> _Assigned task_
In full and without alteration, copy the listing.

> _Given records_

● ● ● ● ● ● ●

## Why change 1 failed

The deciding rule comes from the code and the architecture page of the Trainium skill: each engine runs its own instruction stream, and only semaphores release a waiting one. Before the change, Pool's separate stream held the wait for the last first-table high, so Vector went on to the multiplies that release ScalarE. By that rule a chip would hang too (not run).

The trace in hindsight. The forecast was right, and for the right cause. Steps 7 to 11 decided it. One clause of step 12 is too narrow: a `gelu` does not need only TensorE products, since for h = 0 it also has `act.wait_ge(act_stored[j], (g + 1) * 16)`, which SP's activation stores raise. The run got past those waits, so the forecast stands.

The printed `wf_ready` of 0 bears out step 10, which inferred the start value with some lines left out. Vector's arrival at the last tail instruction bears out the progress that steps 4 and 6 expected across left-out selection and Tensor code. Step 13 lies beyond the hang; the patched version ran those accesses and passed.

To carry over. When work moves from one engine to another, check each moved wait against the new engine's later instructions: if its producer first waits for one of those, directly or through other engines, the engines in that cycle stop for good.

● ● ● ● ● ● ●

> _Final answer_
## Why change 1 failed

The deciding rule comes from the code and the architecture page of the Trainium skill: each engine runs its own instruction stream, and only semaphores release a waiting one. Before the change, Pool's separate stream held the wait for the last first-table high, so Vector went on to the multiplies that release ScalarE. By that rule a chip would hang too (not run).

The trace in hindsight. The forecast was right, and for the right cause. Steps 7 to 11 decided it. One clause of step 12 is too narrow: a `gelu` does not need only TensorE products, since for h = 0 it also has `act.wait_ge(act_stored[j], (g + 1) * 16)`, which SP's activation stores raise. The run got past those waits, so the forecast stands.

The printed `wf_ready` of 0 bears out step 10, which inferred the start value with some lines left out. Vector's arrival at the last tail instruction bears out the progress that steps 4 and 6 expected across left-out selection and Tensor code. Step 13 lies beyond the hang; the patched version ran those accesses and passed.

To carry over. When work moves from one engine to another, check each moved wait against the new engine's later instructions: if its producer first waits for one of those, directly or through other engines, the engines in that cycle stop for good.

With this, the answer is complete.